**Task instructions:** Look through the lines below for the word "dict", and copy every line that has it.

******************************

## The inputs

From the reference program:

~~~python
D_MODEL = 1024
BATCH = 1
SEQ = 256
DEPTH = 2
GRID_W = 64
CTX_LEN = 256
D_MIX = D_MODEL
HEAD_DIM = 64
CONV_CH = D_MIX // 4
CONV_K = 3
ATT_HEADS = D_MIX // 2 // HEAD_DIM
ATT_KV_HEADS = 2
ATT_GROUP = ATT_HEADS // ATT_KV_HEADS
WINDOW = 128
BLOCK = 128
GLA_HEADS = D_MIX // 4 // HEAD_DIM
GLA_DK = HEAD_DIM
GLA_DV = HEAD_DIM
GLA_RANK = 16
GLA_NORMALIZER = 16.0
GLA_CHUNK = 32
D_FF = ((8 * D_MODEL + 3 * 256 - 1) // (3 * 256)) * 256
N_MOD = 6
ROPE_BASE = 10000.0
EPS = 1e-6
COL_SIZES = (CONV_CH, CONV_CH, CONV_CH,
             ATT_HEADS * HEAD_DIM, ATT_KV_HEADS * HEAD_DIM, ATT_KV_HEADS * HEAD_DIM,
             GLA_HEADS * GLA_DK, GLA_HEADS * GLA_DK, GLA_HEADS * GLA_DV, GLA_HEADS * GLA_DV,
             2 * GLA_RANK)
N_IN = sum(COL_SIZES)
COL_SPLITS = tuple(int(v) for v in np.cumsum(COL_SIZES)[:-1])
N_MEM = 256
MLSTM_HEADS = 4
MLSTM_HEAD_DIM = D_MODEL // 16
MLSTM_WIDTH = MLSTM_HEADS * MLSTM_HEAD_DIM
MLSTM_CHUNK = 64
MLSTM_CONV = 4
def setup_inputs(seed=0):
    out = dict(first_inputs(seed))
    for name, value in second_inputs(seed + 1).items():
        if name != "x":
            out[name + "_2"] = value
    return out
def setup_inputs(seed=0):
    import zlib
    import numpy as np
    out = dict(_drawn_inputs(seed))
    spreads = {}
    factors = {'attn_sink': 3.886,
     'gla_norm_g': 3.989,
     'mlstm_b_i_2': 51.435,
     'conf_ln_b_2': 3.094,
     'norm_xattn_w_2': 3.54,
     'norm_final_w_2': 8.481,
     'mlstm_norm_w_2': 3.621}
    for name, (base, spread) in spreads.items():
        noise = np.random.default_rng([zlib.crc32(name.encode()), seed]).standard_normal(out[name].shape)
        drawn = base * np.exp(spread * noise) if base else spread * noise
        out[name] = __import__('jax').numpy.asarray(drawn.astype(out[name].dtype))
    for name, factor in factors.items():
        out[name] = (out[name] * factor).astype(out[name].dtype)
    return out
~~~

******************************

**Result of this exercise:**
    out = dict(first_inputs(seed))
    out = dict(_drawn_inputs(seed))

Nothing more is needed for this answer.